◆ Record extracts:
——
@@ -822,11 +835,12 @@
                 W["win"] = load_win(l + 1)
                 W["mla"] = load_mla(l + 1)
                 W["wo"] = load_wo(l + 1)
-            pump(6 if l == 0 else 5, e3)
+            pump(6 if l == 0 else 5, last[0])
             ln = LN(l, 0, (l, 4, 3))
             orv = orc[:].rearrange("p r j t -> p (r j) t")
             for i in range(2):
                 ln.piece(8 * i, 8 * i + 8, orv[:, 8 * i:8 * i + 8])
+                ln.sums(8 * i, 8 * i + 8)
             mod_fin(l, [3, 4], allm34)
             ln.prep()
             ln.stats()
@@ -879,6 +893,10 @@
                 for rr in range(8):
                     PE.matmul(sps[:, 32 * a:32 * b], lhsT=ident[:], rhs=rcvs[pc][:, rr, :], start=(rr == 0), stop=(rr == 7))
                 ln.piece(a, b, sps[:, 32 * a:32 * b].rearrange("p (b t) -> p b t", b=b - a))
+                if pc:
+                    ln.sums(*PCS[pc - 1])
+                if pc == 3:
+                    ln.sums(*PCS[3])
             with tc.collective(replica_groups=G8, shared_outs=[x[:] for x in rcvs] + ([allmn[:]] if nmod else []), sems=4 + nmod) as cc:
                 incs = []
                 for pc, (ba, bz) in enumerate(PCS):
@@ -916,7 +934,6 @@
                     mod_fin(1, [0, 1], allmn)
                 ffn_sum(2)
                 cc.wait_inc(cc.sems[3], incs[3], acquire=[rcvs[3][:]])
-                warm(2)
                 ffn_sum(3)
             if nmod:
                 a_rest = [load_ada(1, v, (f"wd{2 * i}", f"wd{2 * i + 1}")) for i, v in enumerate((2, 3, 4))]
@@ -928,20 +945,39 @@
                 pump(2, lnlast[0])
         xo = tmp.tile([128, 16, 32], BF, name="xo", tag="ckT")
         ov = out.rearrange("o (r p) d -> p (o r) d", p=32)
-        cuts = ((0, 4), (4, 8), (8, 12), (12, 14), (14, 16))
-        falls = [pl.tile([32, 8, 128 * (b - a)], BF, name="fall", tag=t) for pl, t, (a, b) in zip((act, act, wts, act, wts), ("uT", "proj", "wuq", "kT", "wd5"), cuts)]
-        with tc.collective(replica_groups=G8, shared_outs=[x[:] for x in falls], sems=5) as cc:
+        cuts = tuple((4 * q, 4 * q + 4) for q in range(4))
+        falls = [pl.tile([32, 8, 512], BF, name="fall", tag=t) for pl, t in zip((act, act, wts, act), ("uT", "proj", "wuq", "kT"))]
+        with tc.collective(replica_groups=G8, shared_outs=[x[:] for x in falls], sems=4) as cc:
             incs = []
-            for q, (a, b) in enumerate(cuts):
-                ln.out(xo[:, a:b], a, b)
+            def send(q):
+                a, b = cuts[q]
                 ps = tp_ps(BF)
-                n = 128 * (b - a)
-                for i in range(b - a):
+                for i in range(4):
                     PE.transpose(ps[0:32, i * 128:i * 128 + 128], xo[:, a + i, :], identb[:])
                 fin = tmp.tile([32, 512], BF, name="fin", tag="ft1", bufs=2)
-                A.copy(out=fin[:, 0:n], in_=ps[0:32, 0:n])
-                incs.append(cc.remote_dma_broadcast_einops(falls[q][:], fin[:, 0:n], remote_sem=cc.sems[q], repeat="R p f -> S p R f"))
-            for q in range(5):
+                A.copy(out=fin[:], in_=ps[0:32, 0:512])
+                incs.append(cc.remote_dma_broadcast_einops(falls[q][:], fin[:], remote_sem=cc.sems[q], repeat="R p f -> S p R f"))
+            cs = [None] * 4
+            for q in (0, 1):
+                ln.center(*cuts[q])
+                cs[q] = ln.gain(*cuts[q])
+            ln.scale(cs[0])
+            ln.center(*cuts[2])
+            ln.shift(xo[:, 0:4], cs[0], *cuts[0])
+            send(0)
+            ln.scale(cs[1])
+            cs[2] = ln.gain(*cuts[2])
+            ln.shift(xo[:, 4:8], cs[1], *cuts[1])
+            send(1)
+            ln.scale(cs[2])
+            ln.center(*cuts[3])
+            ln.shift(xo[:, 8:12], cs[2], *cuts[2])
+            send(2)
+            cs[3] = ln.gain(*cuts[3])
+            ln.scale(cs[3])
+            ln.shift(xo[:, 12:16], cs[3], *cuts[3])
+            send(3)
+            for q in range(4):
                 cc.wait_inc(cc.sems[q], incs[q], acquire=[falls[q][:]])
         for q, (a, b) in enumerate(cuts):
——
◆ Problem details: Copy every line of the records above that contains "center".

◆ Response box:
+                ln.center(*cuts[q])
+            ln.center(*cuts[2])
+            ln.center(*cuts[3])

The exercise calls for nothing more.